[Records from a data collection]
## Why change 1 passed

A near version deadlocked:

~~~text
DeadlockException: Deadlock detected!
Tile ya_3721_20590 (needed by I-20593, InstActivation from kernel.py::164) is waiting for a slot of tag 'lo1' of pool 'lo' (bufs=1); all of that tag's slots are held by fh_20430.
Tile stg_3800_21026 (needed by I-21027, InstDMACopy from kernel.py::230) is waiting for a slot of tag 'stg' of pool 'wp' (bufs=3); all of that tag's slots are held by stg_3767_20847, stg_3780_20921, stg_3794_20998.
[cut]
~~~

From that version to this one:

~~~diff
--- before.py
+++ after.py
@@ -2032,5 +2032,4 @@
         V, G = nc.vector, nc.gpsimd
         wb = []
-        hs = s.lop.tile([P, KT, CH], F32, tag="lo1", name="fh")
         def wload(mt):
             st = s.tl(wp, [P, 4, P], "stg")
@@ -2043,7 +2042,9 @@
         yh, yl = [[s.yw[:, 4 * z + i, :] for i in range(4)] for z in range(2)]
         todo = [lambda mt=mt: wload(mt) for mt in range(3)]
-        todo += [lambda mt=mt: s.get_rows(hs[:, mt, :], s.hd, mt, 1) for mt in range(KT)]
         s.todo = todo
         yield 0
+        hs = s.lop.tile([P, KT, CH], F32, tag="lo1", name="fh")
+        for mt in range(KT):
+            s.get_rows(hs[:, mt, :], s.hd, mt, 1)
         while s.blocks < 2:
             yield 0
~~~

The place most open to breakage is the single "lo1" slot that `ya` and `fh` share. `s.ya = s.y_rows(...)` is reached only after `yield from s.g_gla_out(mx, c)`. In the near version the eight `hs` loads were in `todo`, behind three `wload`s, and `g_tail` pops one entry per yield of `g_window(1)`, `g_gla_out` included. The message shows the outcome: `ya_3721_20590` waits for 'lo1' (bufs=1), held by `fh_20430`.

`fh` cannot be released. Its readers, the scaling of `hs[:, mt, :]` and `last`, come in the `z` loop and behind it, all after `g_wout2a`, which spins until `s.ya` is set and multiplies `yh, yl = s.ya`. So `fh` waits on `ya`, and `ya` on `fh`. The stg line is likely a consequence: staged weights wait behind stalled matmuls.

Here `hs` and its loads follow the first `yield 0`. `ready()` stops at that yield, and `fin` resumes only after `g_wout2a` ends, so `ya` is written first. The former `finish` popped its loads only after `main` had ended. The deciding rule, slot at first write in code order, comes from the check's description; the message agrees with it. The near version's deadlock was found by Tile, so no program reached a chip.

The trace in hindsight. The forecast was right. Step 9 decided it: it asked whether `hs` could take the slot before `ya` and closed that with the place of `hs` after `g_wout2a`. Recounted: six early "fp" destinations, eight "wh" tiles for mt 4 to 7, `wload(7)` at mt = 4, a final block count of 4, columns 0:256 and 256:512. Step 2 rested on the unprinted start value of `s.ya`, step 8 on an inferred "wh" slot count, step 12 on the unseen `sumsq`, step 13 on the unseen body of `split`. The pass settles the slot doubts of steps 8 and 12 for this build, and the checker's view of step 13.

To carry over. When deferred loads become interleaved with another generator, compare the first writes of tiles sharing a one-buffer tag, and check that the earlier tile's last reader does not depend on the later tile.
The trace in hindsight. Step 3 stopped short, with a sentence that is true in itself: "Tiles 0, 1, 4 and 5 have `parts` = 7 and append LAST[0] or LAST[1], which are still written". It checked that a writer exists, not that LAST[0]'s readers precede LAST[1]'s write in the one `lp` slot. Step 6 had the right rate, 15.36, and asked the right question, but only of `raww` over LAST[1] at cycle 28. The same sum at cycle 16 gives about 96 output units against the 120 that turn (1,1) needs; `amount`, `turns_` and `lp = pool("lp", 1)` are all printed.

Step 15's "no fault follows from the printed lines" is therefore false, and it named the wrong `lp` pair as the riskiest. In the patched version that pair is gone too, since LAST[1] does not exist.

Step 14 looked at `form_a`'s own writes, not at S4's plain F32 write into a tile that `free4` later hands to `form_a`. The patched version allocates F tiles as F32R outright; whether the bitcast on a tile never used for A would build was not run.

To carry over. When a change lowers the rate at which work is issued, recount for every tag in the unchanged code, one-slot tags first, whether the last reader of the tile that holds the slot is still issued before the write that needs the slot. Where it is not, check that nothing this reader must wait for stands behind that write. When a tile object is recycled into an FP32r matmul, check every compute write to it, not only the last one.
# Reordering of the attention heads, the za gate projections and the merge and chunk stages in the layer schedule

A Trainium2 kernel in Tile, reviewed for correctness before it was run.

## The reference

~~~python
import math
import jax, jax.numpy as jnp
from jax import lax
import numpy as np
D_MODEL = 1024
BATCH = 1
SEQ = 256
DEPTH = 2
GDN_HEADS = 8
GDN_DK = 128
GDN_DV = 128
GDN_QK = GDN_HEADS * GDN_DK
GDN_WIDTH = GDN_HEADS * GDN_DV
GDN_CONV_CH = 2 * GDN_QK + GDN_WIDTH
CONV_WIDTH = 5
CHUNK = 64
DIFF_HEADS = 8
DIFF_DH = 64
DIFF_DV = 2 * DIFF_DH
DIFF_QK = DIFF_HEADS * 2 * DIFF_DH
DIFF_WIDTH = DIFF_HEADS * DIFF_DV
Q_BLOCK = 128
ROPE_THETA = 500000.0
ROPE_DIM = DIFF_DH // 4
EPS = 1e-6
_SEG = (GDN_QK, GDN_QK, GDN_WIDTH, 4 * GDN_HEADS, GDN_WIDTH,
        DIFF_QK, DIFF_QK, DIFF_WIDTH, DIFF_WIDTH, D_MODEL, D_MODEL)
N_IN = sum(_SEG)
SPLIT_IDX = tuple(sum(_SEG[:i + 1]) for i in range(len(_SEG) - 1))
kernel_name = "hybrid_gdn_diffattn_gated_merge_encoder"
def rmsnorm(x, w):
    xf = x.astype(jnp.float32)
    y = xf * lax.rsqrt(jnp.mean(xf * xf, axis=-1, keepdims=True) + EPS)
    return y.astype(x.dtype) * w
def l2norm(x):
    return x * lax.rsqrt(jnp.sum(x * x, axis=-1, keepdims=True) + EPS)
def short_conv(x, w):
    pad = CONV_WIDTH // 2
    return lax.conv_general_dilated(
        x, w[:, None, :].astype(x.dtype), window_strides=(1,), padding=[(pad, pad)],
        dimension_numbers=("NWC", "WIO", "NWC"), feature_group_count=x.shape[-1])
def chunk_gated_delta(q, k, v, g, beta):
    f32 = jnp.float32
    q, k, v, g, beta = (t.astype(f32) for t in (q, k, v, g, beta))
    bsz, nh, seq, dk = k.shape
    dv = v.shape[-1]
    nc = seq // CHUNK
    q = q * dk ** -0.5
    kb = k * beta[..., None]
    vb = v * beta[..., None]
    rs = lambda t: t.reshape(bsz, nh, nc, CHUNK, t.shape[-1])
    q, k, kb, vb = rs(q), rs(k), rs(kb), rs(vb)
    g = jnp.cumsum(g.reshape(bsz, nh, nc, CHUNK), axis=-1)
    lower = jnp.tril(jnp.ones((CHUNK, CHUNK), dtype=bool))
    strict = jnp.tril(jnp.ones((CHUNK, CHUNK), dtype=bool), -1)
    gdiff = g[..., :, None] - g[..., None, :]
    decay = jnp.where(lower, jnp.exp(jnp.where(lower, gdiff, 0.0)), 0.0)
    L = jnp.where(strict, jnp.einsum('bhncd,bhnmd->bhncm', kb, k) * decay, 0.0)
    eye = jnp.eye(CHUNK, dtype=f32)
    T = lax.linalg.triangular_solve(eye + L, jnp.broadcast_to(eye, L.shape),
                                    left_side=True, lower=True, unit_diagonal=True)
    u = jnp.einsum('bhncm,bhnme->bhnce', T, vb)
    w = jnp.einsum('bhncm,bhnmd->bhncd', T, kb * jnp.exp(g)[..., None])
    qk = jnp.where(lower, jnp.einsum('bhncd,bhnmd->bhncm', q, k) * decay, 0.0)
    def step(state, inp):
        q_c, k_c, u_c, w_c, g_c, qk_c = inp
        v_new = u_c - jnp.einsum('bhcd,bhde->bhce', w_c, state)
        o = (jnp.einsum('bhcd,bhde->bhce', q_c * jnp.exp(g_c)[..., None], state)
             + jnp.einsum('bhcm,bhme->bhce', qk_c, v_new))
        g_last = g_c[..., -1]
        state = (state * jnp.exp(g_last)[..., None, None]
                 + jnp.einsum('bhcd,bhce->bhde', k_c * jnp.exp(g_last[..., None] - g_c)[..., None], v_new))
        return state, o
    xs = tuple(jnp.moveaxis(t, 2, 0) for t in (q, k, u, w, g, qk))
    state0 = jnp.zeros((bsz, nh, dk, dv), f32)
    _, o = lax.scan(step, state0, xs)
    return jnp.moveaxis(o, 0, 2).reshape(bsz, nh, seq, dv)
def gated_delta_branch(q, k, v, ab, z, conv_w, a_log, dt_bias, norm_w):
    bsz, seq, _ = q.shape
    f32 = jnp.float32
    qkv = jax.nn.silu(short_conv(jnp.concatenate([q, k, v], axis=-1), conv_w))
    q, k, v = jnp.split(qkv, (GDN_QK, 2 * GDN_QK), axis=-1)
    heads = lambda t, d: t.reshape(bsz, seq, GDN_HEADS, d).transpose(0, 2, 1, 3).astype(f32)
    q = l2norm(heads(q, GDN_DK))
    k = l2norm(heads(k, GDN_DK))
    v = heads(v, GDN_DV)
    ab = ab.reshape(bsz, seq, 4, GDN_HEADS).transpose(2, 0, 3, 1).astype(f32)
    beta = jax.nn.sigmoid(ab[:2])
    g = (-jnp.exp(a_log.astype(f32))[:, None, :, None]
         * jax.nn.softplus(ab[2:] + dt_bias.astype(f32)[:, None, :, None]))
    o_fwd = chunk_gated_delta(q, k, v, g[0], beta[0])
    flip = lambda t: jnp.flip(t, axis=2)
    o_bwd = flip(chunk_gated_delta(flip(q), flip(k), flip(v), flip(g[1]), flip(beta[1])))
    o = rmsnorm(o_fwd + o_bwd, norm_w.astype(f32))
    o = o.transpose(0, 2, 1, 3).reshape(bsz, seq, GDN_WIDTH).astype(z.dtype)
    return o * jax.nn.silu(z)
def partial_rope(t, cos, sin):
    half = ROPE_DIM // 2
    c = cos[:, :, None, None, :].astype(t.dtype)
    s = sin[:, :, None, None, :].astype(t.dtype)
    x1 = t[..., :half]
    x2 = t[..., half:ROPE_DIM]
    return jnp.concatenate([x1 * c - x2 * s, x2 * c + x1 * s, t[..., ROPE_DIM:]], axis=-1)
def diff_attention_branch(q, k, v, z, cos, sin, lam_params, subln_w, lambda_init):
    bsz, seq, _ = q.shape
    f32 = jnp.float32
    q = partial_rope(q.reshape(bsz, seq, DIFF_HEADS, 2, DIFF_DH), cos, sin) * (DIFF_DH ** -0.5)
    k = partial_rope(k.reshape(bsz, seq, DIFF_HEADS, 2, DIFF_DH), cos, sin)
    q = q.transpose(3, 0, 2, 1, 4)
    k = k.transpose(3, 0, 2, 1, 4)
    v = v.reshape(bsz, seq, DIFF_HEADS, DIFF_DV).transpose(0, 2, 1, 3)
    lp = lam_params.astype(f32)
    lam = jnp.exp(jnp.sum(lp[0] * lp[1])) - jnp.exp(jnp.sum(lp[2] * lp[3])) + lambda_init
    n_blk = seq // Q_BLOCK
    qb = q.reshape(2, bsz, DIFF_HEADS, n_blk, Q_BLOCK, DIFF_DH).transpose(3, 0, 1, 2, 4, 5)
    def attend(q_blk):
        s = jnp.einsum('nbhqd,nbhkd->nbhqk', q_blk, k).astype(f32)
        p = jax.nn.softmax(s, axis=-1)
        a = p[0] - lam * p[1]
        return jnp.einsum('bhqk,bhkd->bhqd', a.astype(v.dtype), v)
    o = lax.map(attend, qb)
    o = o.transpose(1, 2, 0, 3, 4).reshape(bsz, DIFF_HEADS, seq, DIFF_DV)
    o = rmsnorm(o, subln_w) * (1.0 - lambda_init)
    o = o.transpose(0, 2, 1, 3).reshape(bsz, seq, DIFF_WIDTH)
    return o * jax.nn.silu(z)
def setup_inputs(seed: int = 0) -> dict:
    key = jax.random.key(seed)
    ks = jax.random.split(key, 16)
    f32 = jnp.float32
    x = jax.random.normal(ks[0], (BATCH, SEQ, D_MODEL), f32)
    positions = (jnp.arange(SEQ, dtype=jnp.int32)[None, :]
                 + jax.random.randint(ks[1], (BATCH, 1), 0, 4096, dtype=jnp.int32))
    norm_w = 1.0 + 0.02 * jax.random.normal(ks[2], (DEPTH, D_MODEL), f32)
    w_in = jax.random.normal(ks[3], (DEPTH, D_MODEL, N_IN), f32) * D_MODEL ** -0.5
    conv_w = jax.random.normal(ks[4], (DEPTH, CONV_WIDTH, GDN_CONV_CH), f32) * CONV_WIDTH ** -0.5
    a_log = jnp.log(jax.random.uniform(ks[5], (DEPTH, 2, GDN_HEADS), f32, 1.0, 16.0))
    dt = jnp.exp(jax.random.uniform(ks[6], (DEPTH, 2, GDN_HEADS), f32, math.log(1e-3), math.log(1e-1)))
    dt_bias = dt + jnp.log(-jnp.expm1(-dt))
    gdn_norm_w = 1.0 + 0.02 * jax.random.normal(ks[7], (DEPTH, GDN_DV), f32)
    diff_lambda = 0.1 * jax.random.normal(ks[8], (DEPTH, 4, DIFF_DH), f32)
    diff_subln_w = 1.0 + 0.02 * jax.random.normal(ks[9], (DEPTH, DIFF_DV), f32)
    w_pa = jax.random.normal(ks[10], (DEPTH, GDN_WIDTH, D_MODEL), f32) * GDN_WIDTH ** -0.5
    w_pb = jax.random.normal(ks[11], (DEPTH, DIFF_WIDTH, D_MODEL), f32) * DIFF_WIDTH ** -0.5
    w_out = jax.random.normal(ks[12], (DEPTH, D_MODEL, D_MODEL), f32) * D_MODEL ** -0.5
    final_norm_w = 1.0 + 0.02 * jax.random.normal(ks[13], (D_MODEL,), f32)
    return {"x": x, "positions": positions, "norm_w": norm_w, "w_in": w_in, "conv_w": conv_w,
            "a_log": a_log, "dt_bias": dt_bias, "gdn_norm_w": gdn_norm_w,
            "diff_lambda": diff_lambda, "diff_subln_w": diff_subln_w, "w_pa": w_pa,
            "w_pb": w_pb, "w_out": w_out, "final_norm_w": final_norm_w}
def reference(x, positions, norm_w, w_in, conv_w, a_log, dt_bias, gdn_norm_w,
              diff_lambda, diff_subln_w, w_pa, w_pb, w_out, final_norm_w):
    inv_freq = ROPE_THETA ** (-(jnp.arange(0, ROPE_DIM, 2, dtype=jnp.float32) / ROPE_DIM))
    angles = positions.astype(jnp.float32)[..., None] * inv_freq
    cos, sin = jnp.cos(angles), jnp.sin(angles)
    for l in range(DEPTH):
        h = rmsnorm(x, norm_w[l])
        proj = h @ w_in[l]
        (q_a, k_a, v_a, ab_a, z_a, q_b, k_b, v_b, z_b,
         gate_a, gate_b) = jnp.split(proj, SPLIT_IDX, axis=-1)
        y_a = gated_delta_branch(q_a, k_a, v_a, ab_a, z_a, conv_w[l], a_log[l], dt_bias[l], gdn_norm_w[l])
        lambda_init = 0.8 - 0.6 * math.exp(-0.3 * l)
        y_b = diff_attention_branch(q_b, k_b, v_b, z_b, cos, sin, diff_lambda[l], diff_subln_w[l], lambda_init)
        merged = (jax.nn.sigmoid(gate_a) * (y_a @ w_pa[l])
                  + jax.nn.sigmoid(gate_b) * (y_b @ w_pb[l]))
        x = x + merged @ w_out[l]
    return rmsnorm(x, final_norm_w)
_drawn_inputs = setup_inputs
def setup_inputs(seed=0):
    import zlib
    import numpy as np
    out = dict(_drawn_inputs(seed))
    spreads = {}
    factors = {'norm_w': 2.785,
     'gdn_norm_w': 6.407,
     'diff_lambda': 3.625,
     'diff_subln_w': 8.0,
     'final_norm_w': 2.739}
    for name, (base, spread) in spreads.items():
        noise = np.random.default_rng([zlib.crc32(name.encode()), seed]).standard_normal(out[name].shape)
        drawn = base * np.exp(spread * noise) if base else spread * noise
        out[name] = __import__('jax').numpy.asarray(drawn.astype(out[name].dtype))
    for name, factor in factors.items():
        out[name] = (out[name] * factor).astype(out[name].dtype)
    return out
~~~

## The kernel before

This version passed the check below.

◆ INSTRUCTIONS TO FOLLOW: Using the entries above, give again exactly the lines from the line holding "Tile ya_3721_20590 (needed" through the line holding "yh, yl = [[s.yw[:, 4". Include both end lines and nothing else.

◆ THE ANSWER:
Tile ya_3721_20590 (needed by I-20593, InstActivation from kernel.py::164) is waiting for a slot of tag 'lo1' of pool 'lo' (bufs=1); all of that tag's slots are held by fh_20430.
Tile stg_3800_21026 (needed by I-21027, InstDMACopy from kernel.py::230) is waiting for a slot of tag 'stg' of pool 'wp' (bufs=3); all of that tag's slots are held by stg_3767_20847, stg_3780_20921, stg_3794_20998.
[cut]
~~~

From that version to this one:

~~~diff
--- before.py
+++ after.py
@@ -2032,5 +2032,4 @@
         V, G = nc.vector, nc.gpsimd
         wb = []
-        hs = s.lop.tile([P, KT, CH], F32, tag="lo1", name="fh")
         def wload(mt):
             st = s.tl(wp, [P, 4, P], "stg")
@@ -2043,7 +2042,9 @@
         yh, yl = [[s.yw[:, 4 * z + i, :] for i in range(4)] for z in range(2)]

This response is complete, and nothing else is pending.